*Work required:* The line with "skips slab 0.", the line with "2. Written-bits for", and all lines between them in the material below: return these exactly, and no others.

*Records for the task:*

○ ○ ○ ○

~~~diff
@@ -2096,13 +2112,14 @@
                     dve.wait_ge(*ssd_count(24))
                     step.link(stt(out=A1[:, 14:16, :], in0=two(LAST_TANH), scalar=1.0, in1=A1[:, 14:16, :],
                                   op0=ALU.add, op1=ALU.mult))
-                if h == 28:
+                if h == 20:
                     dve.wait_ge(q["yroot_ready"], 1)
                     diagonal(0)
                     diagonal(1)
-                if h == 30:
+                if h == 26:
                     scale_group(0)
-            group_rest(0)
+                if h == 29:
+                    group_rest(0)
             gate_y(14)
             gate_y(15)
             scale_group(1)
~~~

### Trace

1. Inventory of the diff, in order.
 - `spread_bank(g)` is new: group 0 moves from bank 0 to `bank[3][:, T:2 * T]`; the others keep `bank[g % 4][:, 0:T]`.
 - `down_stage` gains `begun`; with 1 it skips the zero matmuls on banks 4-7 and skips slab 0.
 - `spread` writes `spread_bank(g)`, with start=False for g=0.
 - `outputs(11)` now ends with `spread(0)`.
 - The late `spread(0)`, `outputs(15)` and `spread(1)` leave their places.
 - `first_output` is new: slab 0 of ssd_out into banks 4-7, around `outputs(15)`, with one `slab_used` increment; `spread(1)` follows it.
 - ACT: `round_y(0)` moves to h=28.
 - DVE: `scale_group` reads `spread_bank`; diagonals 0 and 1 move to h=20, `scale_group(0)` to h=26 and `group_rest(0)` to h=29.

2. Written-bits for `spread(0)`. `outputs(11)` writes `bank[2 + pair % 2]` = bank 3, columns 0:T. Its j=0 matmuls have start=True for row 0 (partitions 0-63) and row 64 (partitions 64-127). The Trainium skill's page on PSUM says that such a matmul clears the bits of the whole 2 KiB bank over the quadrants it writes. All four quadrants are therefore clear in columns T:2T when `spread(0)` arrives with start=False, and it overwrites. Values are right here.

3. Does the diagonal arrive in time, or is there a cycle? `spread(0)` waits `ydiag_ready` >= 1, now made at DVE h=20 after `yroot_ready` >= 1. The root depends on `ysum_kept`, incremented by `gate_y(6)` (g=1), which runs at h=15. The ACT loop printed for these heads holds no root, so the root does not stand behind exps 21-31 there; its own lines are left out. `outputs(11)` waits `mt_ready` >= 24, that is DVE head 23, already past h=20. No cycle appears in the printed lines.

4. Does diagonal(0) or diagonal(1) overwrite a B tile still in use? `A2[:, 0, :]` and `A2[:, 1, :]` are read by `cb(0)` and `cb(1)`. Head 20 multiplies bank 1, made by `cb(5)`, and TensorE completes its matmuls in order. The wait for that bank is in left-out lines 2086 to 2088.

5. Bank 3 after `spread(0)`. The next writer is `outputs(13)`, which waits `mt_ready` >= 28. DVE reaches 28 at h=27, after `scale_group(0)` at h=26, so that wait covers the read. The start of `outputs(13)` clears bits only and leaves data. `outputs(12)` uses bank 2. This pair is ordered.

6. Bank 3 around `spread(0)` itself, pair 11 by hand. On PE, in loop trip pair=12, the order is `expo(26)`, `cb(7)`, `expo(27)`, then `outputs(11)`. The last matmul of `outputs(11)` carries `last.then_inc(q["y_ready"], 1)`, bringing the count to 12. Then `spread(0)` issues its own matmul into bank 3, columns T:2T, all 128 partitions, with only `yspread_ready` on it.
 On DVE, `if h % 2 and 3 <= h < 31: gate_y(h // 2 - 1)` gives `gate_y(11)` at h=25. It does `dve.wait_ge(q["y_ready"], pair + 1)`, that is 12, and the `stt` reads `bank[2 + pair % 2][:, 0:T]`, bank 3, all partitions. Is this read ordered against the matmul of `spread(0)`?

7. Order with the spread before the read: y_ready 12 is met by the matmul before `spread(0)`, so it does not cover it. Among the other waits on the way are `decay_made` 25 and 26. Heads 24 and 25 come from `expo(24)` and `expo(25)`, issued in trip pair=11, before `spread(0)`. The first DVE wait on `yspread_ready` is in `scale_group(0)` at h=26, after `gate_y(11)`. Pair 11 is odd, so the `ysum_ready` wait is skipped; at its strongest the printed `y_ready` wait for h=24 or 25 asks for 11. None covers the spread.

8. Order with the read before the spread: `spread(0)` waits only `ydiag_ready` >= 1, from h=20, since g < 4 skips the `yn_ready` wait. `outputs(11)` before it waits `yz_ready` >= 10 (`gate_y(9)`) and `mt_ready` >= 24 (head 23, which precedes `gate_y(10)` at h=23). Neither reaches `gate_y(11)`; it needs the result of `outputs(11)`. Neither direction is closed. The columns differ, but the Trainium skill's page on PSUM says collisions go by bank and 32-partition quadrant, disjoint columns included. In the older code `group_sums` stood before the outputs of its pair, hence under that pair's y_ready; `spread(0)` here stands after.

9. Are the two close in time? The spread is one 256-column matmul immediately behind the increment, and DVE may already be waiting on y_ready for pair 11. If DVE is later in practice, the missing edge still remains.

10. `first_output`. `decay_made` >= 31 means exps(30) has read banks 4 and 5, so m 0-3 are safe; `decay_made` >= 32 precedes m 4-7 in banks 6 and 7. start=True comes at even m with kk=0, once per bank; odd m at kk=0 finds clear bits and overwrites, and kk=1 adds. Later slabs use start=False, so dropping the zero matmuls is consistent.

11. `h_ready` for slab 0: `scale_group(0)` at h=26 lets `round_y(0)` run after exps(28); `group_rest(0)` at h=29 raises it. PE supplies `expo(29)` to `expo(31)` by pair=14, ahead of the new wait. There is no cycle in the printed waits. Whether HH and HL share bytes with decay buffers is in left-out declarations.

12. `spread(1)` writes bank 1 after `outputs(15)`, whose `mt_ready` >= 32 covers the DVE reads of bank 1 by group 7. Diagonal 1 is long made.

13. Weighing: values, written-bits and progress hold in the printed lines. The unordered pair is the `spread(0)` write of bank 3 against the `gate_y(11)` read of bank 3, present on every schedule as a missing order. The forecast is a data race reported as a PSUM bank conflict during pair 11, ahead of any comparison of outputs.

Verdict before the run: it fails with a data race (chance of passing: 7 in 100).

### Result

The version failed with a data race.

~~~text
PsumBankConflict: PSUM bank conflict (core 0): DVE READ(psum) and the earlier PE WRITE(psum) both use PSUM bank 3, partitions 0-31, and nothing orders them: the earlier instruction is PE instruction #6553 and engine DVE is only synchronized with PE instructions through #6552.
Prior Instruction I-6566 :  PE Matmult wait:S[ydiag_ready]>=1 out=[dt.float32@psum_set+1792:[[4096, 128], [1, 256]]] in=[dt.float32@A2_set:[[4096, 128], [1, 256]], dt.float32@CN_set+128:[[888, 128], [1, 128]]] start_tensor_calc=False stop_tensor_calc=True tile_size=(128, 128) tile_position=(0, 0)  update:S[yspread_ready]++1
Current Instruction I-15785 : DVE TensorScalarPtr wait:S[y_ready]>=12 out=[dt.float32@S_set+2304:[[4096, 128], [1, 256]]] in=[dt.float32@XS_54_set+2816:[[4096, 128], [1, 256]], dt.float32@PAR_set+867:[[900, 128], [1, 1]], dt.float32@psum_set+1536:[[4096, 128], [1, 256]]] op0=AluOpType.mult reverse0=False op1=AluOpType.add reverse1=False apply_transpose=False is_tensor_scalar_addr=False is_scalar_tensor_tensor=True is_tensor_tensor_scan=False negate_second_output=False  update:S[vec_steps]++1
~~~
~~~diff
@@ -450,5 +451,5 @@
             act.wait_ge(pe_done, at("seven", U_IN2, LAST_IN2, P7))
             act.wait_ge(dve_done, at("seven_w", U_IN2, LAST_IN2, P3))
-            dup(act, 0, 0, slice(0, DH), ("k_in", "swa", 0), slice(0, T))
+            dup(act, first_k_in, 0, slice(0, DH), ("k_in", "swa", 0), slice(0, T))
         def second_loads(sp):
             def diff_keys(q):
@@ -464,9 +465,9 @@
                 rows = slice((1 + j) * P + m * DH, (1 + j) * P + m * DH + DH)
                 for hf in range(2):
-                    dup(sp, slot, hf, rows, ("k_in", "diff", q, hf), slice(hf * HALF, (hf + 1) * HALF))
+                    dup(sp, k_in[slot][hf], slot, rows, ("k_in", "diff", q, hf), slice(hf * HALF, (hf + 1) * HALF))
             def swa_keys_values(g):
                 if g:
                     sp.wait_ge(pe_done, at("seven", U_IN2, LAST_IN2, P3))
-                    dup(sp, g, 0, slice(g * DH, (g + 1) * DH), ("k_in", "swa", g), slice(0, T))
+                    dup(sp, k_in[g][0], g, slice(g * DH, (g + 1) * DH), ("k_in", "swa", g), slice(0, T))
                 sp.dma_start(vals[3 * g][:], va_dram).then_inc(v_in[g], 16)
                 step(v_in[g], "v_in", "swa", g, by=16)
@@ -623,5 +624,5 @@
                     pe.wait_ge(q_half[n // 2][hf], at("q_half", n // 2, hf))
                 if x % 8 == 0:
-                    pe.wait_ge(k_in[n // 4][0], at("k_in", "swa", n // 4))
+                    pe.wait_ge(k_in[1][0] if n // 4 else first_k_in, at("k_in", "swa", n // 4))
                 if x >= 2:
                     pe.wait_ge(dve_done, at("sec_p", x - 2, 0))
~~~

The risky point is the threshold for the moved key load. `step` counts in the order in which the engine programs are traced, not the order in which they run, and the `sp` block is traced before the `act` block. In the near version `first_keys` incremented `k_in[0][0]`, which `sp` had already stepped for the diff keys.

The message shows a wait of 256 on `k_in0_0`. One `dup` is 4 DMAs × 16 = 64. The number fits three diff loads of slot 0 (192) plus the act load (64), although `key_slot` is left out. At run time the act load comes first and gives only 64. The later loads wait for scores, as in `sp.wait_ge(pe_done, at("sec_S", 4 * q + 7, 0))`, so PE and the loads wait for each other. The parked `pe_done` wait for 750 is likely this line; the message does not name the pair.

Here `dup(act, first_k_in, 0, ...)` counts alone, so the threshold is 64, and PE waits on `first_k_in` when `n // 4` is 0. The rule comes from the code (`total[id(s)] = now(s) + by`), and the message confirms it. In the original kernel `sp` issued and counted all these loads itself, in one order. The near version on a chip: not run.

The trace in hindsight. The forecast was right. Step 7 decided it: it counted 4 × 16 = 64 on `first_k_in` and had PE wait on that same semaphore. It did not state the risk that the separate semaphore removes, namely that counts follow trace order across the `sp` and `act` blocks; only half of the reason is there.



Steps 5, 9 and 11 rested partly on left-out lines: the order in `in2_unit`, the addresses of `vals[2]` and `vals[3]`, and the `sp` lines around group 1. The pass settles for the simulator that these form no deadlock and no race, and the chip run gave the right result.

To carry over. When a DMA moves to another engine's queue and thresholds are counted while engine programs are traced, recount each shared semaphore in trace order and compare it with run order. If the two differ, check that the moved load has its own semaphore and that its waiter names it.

○ ○ ○ ○

*Finished exercise:*
 - `down_stage` gains `begun`; with 1 it skips the zero matmuls on banks 4-7 and skips slab 0.
 - `spread` writes `spread_bank(g)`, with start=False for g=0.
 - `outputs(11)` now ends with `spread(0)`.
 - The late `spread(0)`, `outputs(15)` and `spread(1)` leave their places.
 - `first_output` is new: slab 0 of ssd_out into banks 4-7, around `outputs(15)`, with one `slab_used` increment; `spread(1)` follows it.
 - ACT: `round_y(0)` moves to h=28.
 - DVE: `scale_group` reads `spread_bank`; diagonals 0 and 1 move to h=20, `scale_group(0)` to h=26 and `group_rest(0)` to h=29.

2. Written-bits for `spread(0)`. `outputs(11)` writes `bank[2 + pair % 2]` = bank 3, columns 0:T. Its j=0 matmuls have start=True for row 0 (partitions 0-63) and row 64 (partitions 64-127). The Trainium skill's page on PSUM says that such a matmul clears the bits of the whole 2 KiB bank over the quadrants it writes. All four quadrants are therefore clear in columns T:2T when `spread(0)` arrives with start=False, and it overwrites. Values are right here.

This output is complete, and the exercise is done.